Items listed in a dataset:
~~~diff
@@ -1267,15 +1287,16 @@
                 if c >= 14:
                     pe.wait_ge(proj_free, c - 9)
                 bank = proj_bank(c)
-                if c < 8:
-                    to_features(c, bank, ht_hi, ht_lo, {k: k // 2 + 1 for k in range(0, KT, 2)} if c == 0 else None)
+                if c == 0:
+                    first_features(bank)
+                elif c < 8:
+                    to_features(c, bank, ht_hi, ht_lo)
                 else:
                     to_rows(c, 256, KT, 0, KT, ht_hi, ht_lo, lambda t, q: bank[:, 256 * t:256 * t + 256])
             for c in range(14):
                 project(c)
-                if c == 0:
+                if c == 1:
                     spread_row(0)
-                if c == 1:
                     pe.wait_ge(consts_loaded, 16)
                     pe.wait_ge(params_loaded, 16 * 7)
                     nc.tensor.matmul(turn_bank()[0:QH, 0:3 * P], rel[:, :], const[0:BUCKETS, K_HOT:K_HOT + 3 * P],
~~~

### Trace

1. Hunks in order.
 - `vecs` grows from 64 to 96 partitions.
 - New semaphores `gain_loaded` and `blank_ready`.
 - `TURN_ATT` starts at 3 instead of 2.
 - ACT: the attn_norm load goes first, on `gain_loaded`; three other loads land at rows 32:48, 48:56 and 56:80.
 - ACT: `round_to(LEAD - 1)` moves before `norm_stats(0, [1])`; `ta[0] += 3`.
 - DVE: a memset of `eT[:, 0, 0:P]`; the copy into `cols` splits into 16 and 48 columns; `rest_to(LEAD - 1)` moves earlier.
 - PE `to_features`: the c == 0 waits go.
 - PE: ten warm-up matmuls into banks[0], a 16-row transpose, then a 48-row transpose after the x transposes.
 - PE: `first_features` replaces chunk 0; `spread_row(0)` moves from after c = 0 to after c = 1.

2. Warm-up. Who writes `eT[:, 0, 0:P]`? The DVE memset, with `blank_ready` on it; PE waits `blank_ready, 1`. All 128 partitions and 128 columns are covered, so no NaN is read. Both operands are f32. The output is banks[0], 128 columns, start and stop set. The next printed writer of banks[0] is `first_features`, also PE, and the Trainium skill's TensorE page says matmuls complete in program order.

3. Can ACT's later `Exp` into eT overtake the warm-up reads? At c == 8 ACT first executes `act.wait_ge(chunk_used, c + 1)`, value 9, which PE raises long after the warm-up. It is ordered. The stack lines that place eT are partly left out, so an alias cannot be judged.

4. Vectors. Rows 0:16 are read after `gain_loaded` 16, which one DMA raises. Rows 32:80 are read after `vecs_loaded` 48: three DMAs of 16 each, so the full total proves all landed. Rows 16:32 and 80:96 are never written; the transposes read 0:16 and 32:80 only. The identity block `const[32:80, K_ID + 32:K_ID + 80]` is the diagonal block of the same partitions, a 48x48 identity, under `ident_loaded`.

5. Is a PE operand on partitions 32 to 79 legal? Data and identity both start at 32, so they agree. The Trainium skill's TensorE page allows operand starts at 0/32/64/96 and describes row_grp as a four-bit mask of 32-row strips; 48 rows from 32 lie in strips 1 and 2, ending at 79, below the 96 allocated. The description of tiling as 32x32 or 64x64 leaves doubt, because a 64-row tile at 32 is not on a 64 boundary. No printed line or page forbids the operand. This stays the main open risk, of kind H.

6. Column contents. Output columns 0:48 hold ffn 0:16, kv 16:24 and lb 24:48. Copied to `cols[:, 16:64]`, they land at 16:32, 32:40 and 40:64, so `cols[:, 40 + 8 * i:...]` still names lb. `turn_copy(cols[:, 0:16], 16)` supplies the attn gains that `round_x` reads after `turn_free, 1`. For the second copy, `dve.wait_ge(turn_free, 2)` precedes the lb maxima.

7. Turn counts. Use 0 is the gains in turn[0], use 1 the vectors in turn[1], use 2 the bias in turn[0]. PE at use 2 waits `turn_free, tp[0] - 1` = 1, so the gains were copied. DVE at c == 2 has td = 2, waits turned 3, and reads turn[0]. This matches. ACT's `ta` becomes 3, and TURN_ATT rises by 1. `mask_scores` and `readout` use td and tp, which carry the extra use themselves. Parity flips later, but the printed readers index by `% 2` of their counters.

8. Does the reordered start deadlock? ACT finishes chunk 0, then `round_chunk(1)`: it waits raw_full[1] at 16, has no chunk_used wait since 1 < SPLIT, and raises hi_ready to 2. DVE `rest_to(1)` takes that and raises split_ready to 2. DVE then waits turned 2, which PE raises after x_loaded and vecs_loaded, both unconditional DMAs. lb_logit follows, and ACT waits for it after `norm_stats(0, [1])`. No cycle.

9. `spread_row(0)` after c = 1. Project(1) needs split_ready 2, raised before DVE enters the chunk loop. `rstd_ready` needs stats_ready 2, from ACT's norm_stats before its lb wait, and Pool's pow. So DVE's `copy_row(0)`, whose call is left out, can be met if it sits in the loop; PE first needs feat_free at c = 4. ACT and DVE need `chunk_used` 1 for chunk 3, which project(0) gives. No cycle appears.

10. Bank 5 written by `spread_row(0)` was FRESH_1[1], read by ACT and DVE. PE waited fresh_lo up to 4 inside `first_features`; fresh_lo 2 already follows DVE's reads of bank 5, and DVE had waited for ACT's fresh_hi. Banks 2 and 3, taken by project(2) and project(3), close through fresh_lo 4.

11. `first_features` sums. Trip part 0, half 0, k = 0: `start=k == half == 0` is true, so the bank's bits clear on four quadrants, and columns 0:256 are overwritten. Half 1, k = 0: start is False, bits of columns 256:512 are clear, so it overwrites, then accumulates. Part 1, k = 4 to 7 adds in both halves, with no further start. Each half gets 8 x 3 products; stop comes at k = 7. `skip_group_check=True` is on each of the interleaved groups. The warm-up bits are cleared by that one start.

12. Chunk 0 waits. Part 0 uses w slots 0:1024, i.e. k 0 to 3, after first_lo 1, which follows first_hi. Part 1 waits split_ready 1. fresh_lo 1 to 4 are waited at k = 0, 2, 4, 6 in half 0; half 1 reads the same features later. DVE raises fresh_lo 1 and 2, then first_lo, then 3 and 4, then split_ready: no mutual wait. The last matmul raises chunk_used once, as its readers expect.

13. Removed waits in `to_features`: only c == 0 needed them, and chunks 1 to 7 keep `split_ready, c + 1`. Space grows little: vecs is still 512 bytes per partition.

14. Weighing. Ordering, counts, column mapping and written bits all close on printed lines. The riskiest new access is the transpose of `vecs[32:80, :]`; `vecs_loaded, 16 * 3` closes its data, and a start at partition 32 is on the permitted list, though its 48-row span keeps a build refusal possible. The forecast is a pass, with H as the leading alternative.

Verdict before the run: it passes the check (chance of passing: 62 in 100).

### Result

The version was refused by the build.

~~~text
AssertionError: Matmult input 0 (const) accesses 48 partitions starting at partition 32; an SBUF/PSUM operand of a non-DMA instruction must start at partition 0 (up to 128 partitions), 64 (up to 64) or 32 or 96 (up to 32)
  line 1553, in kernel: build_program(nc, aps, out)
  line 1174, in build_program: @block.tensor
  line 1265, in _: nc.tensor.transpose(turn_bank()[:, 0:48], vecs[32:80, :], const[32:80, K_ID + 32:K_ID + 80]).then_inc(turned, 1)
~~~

TASK DIRECTIONS
Out of the data above, return each line where the word "matmuls" can be found.

FINISHED EXERCISE
 - PE: ten warm-up matmuls into banks[0], a 16-row transpose, then a 48-row transpose after the x transposes.
2. Warm-up. Who writes `eT[:, 0, 0:P]`? The DVE memset, with `blank_ready` on it; PE waits `blank_ready, 1`. All 128 partitions and 128 columns are covered, so no NaN is read. Both operands are f32. The output is banks[0], 128 columns, start and stop set. The next printed writer of banks[0] is `first_features`, also PE, and the Trainium skill's TensorE page says matmuls complete in program order.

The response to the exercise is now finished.